> **Work request**
Extract the lines from the first line of the records below through the line containing "return bank[b], bank_full[b]", inclusive, and reproduce them exactly as written.

┄┄┄┄┄┄┄┄┄┄┄┄┄┄┄┄┄┄┄┄

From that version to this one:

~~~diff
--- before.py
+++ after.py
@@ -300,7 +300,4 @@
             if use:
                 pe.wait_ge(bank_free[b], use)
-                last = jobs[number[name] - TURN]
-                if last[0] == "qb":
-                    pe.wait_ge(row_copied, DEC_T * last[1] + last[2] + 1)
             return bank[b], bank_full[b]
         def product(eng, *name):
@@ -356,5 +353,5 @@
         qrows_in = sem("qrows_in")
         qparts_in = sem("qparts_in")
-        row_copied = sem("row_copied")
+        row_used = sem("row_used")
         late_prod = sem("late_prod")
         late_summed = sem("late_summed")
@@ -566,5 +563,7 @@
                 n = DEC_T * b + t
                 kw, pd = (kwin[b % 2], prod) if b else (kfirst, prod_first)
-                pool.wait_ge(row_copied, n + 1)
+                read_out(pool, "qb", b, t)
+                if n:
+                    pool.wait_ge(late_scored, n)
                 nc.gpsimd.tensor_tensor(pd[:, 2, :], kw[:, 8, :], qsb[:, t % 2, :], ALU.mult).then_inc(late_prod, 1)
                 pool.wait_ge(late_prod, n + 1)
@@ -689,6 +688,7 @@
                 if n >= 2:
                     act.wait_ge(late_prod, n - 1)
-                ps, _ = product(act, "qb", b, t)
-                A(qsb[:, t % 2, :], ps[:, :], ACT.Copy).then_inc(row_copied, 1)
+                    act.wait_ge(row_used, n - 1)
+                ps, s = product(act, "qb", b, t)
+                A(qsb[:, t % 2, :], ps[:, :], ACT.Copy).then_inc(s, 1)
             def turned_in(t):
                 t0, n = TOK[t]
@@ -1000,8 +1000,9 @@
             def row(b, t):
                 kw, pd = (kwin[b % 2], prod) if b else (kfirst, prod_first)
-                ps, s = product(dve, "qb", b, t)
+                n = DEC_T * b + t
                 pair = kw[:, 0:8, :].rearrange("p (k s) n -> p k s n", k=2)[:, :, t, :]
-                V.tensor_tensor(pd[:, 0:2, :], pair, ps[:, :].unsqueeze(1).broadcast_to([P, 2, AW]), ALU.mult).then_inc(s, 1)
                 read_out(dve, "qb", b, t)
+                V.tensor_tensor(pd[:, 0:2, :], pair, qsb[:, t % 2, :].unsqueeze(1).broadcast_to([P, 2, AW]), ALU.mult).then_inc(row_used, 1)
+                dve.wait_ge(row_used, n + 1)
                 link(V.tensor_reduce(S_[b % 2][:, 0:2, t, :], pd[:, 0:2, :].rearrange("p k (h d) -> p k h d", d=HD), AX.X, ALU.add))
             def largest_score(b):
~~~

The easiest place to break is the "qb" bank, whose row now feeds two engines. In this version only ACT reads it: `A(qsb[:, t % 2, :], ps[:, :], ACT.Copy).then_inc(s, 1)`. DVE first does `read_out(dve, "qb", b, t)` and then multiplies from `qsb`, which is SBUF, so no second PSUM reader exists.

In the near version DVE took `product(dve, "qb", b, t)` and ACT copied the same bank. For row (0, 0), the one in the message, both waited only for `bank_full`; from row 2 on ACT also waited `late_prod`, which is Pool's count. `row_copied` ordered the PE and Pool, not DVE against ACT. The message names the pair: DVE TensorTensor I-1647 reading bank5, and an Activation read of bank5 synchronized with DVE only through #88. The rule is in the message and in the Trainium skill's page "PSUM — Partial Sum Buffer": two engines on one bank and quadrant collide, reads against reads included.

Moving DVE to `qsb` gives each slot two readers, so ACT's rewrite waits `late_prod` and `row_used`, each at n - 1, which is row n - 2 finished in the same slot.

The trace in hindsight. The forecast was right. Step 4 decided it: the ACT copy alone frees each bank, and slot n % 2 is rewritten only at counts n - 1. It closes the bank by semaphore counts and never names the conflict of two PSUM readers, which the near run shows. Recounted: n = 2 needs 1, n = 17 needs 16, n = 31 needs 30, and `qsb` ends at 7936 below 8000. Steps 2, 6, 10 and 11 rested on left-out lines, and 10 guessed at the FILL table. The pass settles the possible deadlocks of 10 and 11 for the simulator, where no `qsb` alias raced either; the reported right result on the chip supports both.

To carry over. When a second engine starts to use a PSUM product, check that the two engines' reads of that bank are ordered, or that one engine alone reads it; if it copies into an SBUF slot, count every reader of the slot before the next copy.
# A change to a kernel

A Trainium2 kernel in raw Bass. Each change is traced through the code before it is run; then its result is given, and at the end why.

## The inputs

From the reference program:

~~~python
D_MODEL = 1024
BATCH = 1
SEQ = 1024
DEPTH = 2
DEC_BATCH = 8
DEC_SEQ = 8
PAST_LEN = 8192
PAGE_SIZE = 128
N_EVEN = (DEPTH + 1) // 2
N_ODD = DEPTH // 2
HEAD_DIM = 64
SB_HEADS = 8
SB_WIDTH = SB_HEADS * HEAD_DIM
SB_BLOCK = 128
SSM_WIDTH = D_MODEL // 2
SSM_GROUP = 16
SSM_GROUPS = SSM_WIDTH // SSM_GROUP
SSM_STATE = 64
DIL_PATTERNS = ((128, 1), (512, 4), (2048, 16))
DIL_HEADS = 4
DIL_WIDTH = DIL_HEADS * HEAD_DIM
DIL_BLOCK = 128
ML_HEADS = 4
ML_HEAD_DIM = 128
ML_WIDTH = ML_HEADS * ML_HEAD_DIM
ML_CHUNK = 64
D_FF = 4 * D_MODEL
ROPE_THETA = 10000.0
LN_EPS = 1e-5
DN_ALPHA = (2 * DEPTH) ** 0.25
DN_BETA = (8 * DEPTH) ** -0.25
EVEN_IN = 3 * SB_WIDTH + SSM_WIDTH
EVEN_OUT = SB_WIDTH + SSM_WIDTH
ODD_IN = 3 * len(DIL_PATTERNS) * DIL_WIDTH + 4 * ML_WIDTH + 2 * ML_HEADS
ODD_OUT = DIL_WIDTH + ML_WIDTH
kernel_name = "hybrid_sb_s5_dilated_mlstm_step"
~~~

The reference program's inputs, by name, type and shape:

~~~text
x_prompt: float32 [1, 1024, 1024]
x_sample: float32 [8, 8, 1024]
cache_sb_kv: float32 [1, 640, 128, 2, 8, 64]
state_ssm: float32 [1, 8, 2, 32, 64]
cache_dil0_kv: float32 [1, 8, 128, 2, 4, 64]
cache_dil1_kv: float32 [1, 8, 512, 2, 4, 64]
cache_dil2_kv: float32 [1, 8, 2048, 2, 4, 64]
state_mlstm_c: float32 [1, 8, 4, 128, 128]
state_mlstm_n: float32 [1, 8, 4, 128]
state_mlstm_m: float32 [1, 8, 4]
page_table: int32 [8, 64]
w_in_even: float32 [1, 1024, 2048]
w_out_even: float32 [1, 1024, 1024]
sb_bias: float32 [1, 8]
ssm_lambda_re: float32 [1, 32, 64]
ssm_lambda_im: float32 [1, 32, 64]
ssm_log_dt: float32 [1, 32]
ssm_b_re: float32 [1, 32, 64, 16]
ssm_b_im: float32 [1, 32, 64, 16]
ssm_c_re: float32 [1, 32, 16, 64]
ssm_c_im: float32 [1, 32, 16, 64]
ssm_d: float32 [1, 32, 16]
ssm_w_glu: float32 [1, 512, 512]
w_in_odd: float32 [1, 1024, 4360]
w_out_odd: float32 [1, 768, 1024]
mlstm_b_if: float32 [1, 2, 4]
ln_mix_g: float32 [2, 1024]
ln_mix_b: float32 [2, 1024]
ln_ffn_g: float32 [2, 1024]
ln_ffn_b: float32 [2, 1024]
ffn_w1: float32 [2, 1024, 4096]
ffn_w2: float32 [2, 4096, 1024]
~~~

┄┄┄┄┄┄┄┄┄┄┄┄┄┄┄┄┄┄┄┄

> **Response area**
From that version to this one:

~~~diff
--- before.py
+++ after.py
@@ -300,7 +300,4 @@
             if use:
                 pe.wait_ge(bank_free[b], use)
-                last = jobs[number[name] - TURN]
-                if last[0] == "qb":
-                    pe.wait_ge(row_copied, DEC_T * last[1] + last[2] + 1)
             return bank[b], bank_full[b]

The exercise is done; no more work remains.